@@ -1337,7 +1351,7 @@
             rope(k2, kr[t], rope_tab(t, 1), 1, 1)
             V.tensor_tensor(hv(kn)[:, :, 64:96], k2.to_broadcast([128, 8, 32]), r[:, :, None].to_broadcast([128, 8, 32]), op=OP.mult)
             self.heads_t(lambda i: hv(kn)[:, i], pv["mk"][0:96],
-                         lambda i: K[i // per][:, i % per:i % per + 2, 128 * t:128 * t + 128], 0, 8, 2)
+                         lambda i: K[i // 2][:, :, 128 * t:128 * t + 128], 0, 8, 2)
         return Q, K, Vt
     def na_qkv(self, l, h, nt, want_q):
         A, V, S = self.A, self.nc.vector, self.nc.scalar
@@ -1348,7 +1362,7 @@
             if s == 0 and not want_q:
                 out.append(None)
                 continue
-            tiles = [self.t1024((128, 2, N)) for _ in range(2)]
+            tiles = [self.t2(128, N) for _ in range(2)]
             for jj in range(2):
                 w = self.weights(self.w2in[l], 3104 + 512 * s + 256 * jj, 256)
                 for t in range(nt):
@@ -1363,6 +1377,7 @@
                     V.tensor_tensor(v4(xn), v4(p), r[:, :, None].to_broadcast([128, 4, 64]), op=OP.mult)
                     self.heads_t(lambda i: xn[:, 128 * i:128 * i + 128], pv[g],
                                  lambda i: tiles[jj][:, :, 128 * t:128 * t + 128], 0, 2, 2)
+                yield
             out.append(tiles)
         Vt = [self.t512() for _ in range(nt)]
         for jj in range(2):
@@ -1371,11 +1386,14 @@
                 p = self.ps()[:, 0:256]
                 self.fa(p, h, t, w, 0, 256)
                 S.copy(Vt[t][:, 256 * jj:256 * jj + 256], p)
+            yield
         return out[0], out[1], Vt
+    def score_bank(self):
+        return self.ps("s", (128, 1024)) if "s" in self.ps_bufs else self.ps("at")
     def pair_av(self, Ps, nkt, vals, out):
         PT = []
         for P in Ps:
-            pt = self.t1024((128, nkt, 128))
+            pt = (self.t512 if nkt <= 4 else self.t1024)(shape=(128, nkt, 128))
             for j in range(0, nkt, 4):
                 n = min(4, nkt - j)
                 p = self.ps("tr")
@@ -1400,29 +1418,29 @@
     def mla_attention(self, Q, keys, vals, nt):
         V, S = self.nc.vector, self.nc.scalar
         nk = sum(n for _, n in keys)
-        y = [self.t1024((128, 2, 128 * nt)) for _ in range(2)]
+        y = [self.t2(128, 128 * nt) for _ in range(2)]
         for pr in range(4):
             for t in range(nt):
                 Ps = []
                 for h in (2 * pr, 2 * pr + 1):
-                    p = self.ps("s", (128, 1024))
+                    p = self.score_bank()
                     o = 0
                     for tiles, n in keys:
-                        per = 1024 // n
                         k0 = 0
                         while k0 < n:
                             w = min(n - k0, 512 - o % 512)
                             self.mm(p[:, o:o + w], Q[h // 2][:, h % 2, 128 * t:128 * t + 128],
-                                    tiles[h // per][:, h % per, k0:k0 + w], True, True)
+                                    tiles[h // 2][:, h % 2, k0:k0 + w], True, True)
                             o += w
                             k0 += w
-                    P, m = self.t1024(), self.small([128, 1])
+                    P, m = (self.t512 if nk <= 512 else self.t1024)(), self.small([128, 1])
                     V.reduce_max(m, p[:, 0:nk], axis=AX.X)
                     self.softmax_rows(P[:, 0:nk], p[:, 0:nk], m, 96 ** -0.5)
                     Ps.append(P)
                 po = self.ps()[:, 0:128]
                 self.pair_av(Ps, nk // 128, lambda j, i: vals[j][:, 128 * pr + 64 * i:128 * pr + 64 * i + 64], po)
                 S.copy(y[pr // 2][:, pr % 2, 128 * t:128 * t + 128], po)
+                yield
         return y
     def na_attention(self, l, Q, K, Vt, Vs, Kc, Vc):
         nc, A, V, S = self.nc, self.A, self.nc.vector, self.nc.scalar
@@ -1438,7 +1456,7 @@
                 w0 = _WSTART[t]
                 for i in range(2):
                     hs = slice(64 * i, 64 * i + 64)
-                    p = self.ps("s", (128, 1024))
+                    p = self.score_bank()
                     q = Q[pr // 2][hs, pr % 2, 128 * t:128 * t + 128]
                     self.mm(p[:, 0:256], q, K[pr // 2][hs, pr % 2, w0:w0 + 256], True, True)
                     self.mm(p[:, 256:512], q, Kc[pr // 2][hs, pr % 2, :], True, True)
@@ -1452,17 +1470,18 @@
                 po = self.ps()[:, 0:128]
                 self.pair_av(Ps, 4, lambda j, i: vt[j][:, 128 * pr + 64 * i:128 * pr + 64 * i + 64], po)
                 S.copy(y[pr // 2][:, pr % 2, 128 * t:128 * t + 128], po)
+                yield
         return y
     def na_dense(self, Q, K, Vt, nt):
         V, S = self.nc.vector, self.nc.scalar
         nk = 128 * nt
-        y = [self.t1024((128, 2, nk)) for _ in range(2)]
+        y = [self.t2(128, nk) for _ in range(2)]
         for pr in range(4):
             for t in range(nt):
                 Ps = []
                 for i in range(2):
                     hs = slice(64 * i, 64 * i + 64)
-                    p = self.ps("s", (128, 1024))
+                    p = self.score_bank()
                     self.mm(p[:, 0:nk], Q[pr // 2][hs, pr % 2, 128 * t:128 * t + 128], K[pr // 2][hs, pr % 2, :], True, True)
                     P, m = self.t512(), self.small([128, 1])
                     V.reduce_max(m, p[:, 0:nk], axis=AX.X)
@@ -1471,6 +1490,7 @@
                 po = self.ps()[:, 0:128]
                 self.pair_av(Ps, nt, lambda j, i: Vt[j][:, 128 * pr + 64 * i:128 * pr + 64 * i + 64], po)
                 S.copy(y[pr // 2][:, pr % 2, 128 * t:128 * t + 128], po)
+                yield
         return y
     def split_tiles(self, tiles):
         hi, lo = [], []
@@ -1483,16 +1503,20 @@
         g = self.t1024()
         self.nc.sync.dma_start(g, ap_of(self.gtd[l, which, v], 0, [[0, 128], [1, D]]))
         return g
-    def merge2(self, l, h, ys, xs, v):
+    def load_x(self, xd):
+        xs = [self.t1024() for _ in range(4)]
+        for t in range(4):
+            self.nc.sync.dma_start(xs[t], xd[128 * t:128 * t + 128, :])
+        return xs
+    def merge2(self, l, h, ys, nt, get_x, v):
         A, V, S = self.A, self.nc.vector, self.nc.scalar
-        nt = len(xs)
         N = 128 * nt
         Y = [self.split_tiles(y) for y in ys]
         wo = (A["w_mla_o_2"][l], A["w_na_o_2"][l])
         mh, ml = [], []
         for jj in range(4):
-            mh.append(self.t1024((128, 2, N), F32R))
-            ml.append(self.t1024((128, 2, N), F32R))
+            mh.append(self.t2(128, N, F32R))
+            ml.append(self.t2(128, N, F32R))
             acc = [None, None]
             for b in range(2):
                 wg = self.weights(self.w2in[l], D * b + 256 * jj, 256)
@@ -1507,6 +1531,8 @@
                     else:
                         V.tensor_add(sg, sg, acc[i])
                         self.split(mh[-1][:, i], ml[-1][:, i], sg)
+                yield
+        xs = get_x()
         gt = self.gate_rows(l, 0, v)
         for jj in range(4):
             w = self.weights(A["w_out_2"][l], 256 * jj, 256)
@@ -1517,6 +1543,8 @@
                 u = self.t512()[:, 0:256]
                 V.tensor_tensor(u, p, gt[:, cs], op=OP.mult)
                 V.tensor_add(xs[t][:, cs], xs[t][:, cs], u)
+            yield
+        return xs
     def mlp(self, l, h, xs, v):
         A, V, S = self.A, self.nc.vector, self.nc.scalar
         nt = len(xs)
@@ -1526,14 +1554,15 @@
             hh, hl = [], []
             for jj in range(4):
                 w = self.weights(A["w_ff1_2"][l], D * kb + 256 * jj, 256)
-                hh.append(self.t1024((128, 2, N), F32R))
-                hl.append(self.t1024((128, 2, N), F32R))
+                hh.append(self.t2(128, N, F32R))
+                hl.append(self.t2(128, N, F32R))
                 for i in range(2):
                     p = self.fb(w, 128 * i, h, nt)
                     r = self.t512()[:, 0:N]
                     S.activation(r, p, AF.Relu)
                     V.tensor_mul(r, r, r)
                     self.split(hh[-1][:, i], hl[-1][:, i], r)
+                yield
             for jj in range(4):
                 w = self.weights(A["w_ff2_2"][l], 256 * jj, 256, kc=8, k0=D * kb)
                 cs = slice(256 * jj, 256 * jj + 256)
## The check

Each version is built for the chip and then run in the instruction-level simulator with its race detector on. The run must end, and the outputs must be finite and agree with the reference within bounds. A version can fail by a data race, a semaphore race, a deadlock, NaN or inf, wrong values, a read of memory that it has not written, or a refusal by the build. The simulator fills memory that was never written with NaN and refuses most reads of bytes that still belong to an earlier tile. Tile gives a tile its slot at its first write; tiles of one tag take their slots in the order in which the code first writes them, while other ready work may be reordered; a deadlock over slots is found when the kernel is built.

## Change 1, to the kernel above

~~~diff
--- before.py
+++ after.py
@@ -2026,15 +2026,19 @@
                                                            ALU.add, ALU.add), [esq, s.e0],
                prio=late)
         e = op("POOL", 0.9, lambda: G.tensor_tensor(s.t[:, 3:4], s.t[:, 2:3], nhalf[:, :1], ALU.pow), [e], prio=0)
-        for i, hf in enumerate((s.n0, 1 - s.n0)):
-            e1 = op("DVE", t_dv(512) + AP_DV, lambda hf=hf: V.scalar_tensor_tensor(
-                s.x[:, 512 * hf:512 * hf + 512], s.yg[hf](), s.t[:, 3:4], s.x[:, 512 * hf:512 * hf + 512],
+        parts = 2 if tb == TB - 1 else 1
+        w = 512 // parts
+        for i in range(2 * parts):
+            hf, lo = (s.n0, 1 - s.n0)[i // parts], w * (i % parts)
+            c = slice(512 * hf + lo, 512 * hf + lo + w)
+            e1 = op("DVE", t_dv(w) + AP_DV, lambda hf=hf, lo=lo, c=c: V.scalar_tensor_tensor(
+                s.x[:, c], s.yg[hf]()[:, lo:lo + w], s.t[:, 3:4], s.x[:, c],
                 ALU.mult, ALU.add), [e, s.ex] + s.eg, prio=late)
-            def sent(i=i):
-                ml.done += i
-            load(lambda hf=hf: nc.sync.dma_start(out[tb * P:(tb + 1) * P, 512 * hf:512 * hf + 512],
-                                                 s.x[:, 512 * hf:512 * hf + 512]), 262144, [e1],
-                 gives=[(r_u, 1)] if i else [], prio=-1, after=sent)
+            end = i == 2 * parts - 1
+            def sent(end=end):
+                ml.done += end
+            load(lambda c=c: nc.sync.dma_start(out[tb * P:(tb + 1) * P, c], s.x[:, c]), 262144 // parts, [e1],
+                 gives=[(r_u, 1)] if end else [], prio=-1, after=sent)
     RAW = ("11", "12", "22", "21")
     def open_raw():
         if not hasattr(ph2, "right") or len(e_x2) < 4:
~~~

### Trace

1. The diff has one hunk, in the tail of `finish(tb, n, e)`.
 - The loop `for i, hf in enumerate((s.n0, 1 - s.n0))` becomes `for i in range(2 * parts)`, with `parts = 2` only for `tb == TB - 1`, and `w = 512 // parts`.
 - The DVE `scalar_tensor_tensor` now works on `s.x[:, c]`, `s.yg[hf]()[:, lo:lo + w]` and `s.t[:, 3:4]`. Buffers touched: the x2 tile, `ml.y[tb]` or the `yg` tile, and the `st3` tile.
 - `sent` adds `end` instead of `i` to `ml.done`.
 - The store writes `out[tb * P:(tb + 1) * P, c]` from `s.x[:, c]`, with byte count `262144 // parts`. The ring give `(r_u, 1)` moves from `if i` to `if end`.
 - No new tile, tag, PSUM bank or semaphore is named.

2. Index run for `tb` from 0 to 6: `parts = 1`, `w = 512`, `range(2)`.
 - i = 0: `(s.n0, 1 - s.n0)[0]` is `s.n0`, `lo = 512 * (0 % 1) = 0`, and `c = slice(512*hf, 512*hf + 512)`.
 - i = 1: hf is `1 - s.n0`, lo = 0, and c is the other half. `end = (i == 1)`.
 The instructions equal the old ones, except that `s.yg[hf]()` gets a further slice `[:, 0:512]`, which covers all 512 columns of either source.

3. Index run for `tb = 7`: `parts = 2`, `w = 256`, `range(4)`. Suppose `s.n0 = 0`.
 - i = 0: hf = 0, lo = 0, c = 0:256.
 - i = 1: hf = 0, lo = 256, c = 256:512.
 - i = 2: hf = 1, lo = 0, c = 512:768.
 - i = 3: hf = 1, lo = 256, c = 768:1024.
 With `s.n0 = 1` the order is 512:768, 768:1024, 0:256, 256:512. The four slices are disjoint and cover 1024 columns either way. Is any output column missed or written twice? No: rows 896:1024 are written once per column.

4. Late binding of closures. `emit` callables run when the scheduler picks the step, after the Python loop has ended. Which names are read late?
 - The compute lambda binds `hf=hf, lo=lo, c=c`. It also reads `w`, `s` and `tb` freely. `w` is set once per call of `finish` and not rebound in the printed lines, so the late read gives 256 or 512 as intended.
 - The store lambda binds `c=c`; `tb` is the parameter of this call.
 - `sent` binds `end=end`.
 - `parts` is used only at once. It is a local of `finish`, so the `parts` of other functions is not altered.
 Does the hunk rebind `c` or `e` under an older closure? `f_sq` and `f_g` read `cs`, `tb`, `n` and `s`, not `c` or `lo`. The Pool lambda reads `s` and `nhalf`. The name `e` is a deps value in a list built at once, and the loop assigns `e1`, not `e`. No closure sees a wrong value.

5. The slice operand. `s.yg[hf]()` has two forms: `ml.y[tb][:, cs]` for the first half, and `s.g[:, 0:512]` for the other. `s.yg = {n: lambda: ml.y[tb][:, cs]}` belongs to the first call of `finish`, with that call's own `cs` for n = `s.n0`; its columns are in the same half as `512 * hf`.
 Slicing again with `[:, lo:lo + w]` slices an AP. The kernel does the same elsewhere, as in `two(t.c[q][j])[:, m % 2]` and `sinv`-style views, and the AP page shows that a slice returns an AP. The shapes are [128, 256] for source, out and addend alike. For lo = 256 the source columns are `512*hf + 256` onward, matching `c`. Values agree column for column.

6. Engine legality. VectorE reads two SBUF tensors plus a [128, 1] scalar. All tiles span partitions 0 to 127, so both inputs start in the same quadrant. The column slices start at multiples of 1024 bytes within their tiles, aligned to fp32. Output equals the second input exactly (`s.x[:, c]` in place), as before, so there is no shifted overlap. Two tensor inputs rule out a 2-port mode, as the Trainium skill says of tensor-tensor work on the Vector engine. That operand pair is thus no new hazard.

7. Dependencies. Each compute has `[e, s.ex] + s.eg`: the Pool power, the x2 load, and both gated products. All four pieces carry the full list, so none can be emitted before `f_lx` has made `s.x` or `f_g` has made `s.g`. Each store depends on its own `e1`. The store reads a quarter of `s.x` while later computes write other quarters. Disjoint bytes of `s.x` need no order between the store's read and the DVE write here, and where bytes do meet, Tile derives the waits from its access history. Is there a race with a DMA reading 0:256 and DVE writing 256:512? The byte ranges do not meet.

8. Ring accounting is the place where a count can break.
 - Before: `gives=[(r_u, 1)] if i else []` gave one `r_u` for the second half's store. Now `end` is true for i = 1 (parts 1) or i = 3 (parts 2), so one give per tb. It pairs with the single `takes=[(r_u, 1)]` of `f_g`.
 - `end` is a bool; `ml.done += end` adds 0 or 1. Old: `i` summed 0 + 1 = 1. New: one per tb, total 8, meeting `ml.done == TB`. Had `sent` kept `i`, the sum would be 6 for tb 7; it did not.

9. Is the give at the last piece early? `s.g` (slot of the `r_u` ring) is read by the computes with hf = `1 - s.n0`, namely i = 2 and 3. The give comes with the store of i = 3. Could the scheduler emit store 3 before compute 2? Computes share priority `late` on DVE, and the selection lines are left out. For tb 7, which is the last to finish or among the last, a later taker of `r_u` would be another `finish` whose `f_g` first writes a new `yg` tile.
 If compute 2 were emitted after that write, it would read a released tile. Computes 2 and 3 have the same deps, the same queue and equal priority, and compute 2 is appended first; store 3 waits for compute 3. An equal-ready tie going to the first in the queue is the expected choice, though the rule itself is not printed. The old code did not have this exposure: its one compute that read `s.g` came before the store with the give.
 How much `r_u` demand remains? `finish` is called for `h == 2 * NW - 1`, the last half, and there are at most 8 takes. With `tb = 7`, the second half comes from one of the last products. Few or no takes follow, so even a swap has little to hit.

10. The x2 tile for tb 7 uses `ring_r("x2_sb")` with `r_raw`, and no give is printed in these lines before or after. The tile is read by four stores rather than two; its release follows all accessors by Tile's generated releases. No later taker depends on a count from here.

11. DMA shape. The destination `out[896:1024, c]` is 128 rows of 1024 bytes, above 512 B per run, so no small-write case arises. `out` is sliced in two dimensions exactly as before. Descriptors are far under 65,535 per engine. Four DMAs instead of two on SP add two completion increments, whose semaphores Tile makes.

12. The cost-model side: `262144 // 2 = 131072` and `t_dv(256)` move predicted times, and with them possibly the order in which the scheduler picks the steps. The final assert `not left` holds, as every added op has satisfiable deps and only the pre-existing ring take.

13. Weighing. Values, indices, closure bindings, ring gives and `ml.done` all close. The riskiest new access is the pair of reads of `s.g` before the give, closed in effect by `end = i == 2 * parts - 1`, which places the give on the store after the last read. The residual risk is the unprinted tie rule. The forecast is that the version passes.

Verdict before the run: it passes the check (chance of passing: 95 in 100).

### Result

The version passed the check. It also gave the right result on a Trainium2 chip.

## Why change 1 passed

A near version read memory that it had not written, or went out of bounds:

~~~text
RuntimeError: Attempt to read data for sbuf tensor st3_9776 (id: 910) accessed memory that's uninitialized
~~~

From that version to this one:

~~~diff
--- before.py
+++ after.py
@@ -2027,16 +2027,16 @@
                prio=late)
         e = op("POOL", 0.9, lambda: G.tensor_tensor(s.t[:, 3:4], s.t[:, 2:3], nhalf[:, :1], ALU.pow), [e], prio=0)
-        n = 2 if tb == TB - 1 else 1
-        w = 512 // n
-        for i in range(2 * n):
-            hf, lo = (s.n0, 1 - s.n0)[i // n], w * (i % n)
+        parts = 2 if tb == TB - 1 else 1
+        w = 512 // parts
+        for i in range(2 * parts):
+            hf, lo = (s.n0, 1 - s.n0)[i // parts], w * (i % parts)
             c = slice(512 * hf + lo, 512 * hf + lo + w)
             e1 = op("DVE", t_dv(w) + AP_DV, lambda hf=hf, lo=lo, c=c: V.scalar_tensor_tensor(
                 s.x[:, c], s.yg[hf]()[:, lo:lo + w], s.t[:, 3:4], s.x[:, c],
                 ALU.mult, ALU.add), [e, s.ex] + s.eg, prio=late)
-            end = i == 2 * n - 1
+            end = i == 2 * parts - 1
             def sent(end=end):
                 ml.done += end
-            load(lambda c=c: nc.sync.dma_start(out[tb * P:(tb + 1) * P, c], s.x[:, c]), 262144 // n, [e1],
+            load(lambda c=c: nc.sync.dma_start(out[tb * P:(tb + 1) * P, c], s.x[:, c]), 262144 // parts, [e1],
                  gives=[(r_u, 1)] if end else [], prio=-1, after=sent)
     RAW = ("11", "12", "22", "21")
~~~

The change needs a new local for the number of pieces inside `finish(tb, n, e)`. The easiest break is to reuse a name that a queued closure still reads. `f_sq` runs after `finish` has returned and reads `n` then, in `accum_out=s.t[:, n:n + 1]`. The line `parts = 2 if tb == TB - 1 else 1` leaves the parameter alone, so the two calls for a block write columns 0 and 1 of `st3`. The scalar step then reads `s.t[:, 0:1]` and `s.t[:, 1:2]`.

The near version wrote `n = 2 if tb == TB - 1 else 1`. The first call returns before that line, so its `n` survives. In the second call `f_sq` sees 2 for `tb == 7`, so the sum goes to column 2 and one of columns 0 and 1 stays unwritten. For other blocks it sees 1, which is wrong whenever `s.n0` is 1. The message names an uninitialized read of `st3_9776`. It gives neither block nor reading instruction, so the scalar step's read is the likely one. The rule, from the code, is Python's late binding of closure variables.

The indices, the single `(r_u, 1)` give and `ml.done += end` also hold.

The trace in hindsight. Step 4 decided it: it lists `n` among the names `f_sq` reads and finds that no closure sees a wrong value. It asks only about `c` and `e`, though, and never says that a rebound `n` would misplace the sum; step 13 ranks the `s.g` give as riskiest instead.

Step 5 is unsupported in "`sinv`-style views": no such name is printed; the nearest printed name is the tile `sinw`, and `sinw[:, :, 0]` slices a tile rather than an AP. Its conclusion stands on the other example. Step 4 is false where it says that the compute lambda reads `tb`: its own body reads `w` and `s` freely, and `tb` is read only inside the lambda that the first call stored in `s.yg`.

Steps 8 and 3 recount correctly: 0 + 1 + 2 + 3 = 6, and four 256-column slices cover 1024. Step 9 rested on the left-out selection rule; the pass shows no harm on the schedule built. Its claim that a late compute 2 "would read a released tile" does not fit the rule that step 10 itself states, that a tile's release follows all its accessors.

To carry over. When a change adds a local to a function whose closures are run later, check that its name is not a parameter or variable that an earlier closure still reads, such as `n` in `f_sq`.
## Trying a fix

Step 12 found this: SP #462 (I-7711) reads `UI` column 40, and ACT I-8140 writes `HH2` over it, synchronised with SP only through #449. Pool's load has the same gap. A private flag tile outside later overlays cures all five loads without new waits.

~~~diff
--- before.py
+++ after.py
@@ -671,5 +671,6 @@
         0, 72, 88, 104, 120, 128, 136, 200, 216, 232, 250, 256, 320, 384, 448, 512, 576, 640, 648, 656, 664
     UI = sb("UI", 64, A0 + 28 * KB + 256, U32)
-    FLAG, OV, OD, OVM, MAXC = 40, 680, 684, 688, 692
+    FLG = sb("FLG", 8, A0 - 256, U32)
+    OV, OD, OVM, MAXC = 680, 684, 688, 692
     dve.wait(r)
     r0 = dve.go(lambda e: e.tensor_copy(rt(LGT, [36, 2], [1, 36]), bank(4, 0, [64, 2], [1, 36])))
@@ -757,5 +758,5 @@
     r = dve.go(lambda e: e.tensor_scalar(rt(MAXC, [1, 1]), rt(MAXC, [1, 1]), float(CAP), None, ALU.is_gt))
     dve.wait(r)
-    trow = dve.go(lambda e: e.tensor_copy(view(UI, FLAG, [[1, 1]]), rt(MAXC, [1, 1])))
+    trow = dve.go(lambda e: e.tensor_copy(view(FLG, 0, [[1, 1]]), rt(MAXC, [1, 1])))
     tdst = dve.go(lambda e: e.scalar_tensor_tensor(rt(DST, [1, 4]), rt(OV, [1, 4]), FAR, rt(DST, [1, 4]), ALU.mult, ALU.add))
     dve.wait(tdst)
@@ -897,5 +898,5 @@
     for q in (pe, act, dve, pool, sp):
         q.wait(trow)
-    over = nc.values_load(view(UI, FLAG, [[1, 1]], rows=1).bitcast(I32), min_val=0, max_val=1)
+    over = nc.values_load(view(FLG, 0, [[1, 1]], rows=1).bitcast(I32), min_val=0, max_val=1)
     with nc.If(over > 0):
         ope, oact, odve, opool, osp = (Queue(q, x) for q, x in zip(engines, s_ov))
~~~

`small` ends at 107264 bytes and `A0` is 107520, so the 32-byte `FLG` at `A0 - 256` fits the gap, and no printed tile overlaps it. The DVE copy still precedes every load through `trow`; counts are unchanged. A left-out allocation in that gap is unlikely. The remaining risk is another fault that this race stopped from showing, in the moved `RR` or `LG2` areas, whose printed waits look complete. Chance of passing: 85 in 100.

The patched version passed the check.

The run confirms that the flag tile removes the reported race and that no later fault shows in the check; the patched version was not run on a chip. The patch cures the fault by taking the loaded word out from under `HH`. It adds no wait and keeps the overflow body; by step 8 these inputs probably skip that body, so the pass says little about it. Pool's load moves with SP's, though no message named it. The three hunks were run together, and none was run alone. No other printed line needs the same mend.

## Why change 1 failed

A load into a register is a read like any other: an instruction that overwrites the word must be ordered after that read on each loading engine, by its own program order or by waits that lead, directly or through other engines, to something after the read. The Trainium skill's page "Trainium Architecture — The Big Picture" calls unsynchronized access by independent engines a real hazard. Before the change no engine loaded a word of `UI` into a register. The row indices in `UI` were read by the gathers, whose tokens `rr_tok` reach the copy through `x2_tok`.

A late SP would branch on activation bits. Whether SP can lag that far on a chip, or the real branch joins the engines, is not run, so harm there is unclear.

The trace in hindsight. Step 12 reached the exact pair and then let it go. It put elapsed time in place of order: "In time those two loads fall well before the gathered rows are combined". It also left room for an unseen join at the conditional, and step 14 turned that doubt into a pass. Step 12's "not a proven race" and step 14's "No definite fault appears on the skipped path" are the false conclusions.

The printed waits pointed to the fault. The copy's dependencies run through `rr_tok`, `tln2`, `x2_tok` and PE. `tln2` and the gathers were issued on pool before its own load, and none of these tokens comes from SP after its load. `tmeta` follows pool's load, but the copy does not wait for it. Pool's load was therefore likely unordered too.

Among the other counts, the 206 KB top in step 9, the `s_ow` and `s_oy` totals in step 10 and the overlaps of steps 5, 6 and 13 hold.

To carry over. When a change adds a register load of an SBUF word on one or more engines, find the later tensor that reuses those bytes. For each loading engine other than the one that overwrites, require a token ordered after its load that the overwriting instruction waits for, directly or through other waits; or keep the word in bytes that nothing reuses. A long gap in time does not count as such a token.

- **Your assignment**
Only the lines above from the one with "The printed waits" through the one with "Among the other" should be duplicated, character for character.

- **Task solution**
The printed waits pointed to the fault. The copy's dependencies run through `rr_tok`, `tln2`, `x2_tok` and PE. `tln2` and the gathers were issued on pool before its own load, and none of these tokens comes from SP after its load. `tmeta` follows pool's load, but the copy does not wait for it. Pool's load was therefore likely unordered too.

Among the other counts, the 206 KB top in step 9, the `s_ow` and `s_oy` totals in step 10 and the overlaps of steps 5, 6 and 13 hold.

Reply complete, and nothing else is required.